Source material Start Marker
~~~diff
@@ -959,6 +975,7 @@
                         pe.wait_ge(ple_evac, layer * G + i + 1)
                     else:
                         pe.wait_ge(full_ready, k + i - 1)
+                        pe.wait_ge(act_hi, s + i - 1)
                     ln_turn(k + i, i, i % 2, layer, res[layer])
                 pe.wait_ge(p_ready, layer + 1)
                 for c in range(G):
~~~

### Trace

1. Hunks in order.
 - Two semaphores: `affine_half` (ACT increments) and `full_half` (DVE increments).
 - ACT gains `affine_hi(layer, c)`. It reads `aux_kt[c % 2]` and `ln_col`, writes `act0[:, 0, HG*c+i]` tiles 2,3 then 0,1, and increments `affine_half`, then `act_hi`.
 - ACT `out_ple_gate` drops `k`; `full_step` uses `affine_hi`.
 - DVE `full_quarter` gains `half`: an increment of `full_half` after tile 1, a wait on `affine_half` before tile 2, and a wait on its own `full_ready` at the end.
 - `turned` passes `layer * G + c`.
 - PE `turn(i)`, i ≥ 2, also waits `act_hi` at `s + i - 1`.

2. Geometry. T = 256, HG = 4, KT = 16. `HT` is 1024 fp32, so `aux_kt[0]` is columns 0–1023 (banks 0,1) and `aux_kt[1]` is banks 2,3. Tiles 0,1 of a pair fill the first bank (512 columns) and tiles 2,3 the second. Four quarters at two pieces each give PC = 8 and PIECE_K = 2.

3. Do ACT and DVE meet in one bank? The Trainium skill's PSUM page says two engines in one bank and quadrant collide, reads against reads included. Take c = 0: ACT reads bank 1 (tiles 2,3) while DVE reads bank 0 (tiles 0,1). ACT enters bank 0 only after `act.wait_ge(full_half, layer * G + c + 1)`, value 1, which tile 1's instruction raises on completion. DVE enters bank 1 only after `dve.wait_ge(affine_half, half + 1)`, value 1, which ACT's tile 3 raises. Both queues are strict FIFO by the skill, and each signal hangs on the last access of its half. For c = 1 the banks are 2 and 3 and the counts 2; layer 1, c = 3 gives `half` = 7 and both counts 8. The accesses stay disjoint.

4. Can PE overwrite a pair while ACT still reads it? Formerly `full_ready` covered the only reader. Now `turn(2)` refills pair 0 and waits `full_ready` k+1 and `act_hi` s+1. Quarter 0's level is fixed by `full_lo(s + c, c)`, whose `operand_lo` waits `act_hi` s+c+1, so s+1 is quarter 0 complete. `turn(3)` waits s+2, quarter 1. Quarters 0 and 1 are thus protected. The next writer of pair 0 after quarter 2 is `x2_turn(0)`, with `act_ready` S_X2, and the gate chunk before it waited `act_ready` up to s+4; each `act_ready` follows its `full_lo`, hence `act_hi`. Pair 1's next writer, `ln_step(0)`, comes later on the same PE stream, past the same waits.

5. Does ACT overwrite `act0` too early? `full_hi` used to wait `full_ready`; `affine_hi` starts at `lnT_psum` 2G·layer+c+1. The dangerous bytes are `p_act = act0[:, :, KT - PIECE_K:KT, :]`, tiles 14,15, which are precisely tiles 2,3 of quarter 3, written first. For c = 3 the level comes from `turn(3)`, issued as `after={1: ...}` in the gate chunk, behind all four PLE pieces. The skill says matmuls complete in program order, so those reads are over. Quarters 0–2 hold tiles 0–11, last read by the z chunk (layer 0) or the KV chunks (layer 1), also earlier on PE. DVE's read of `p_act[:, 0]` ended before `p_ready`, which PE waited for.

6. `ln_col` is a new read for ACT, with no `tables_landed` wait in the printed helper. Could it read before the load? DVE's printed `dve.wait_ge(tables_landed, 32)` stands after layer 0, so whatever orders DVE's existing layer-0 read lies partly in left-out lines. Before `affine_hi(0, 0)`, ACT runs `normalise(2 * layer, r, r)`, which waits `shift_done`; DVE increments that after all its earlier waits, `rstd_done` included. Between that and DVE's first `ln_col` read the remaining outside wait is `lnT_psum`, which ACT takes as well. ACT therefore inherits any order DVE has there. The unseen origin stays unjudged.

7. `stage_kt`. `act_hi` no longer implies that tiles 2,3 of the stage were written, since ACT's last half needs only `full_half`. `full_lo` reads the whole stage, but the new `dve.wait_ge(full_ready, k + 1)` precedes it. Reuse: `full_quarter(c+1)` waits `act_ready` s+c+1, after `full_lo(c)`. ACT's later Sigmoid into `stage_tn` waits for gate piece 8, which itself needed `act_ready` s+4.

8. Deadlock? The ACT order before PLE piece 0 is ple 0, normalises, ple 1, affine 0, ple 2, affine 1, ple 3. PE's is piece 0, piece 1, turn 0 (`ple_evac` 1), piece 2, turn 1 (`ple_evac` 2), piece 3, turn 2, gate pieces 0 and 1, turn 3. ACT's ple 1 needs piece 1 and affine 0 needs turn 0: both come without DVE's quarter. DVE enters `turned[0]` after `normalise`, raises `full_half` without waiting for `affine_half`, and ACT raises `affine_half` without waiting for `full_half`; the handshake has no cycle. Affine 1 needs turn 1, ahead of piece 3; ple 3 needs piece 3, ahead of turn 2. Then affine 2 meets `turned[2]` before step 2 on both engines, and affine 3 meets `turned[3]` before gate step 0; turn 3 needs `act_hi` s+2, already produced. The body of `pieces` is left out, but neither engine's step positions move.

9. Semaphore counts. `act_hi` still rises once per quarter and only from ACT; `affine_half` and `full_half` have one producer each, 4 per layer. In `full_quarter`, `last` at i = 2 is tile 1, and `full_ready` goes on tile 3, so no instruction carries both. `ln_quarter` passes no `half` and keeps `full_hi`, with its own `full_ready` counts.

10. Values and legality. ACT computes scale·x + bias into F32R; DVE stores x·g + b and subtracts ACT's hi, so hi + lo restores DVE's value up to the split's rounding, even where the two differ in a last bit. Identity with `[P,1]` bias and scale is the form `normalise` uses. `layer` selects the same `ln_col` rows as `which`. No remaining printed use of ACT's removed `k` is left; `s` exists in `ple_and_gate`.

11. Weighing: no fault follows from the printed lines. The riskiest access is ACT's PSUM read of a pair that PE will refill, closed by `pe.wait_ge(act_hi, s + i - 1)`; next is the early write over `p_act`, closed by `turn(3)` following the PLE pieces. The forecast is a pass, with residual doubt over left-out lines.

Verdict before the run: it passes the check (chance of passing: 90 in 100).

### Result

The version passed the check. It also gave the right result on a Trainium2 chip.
Source material End Marker
*Task description*. Please return all of the entries shown above, exactly as they stand.

*Completed exercise*.
~~~diff
@@ -959,6 +975,7 @@
                         pe.wait_ge(ple_evac, layer * G + i + 1)
                     else:
                         pe.wait_ge(full_ready, k + i - 1)
+                        pe.wait_ge(act_hi, s + i - 1)
                     ln_turn(k + i, i, i % 2, layer, res[layer])
                 pe.wait_ge(p_ready, layer + 1)
                 for c in range(G):
~~~

### Trace

1. Hunks in order.
 - Two semaphores: `affine_half` (ACT increments) and `full_half` (DVE increments).
 - ACT gains `affine_hi(layer, c)`. It reads `aux_kt[c % 2]` and `ln_col`, writes `act0[:, 0, HG*c+i]` tiles 2,3 then 0,1, and increments `affine_half`, then `act_hi`.
 - ACT `out_ple_gate` drops `k`; `full_step` uses `affine_hi`.
 - DVE `full_quarter` gains `half`: an increment of `full_half` after tile 1, a wait on `affine_half` before tile 2, and a wait on its own `full_ready` at the end.
 - `turned` passes `layer * G + c`.
 - PE `turn(i)`, i ≥ 2, also waits `act_hi` at `s + i - 1`.

2. Geometry. T = 256, HG = 4, KT = 16. `HT` is 1024 fp32, so `aux_kt[0]` is columns 0–1023 (banks 0,1) and `aux_kt[1]` is banks 2,3. Tiles 0,1 of a pair fill the first bank (512 columns) and tiles 2,3 the second. Four quarters at two pieces each give PC = 8 and PIECE_K = 2.

3. Do ACT and DVE meet in one bank? The Trainium skill's PSUM page says two engines in one bank and quadrant collide, reads against reads included. Take c = 0: ACT reads bank 1 (tiles 2,3) while DVE reads bank 0 (tiles 0,1). ACT enters bank 0 only after `act.wait_ge(full_half, layer * G + c + 1)`, value 1, which tile 1's instruction raises on completion. DVE enters bank 1 only after `dve.wait_ge(affine_half, half + 1)`, value 1, which ACT's tile 3 raises. Both queues are strict FIFO by the skill, and each signal hangs on the last access of its half. For c = 1 the banks are 2 and 3 and the counts 2; layer 1, c = 3 gives `half` = 7 and both counts 8. The accesses stay disjoint.

4. Can PE overwrite a pair while ACT still reads it? Formerly `full_ready` covered the only reader. Now `turn(2)` refills pair 0 and waits `full_ready` k+1 and `act_hi` s+1. Quarter 0's level is fixed by `full_lo(s + c, c)`, whose `operand_lo` waits `act_hi` s+c+1, so s+1 is quarter 0 complete. `turn(3)` waits s+2, quarter 1. Quarters 0 and 1 are thus protected. The next writer of pair 0 after quarter 2 is `x2_turn(0)`, with `act_ready` S_X2, and the gate chunk before it waited `act_ready` up to s+4; each `act_ready` follows its `full_lo`, hence `act_hi`. Pair 1's next writer, `ln_step(0)`, comes later on the same PE stream, past the same waits.

5. Does ACT overwrite `act0` too early? `full_hi` used to wait `full_ready`; `affine_hi` starts at `lnT_psum` 2G·layer+c+1. The dangerous bytes are `p_act = act0[:, :, KT - PIECE_K:KT, :]`, tiles 14,15, which are precisely tiles 2,3 of quarter 3, written first. For c = 3 the level comes from `turn(3)`, issued as `after={1: ...}` in the gate chunk, behind all four PLE pieces. The skill says matmuls complete in program order, so those reads are over. Quarters 0–2 hold tiles 0–11, last read by the z chunk (layer 0) or the KV chunks (layer 1), also earlier on PE. DVE's read of `p_act[:, 0]` ended before `p_ready`, which PE waited for.

6. `ln_col` is a new read for ACT, with no `tables_landed` wait in the printed helper. Could it read before the load? DVE's printed `dve.wait_ge(tables_landed, 32)` stands after layer 0, so whatever orders DVE's existing layer-0 read lies partly in left-out lines. Before `affine_hi(0, 0)`, ACT runs `normalise(2 * layer, r, r)`, which waits `shift_done`; DVE increments that after all its earlier waits, `rstd_done` included. Between that and DVE's first `ln_col` read the remaining outside wait is `lnT_psum`, which ACT takes as well. ACT therefore inherits any order DVE has there. The unseen origin stays unjudged.

7. `stage_kt`. `act_hi` no longer implies that tiles 2,3 of the stage were written, since ACT's last half needs only `full_half`. `full_lo` reads the whole stage, but the new `dve.wait_ge(full_ready, k + 1)` precedes it. Reuse: `full_quarter(c+1)` waits `act_ready` s+c+1, after `full_lo(c)`. ACT's later Sigmoid into `stage_tn` waits for gate piece 8, which itself needed `act_ready` s+4.

8. Deadlock? The ACT order before PLE piece 0 is ple 0, normalises, ple 1, affine 0, ple 2, affine 1, ple 3. PE's is piece 0, piece 1, turn 0 (`ple_evac` 1), piece 2, turn 1 (`ple_evac` 2), piece 3, turn 2, gate pieces 0 and 1, turn 3. ACT's ple 1 needs piece 1 and affine 0 needs turn 0: both come without DVE's quarter. DVE enters `turned[0]` after `normalise`, raises `full_half` without waiting for `affine_half`, and ACT raises `affine_half` without waiting for `full_half`; the handshake has no cycle. Affine 1 needs turn 1, ahead of piece 3; ple 3 needs piece 3, ahead of turn 2. Then affine 2 meets `turned[2]` before step 2 on both engines, and affine 3 meets `turned[3]` before gate step 0; turn 3 needs `act_hi` s+2, already produced. The body of `pieces` is left out, but neither engine's step positions move.

9. Semaphore counts. `act_hi` still rises once per quarter and only from ACT; `affine_half` and `full_half` have one producer each, 4 per layer. In `full_quarter`, `last` at i = 2 is tile 1, and `full_ready` goes on tile 3, so no instruction carries both. `ln_quarter` passes no `half` and keeps `full_hi`, with its own `full_ready` counts.

10. Values and legality. ACT computes scale·x + bias into F32R; DVE stores x·g + b and subtracts ACT's hi, so hi + lo restores DVE's value up to the split's rounding, even where the two differ in a last bit. Identity with `[P,1]` bias and scale is the form `normalise` uses. `layer` selects the same `ln_col` rows as `which`. No remaining printed use of ACT's removed `k` is left; `s` exists in `ple_and_gate`.

11. Weighing: no fault follows from the printed lines. The riskiest access is ACT's PSUM read of a pair that PE will refill, closed by `pe.wait_ge(act_hi, s + i - 1)`; next is the early write over `p_act`, closed by `turn(3)` following the PLE pieces. The forecast is a pass, with residual doubt over left-out lines.

Verdict before the run: it passes the check (chance of passing: 90 in 100).

### Result

The version passed the check. It also gave the right result on a Trainium2 chip.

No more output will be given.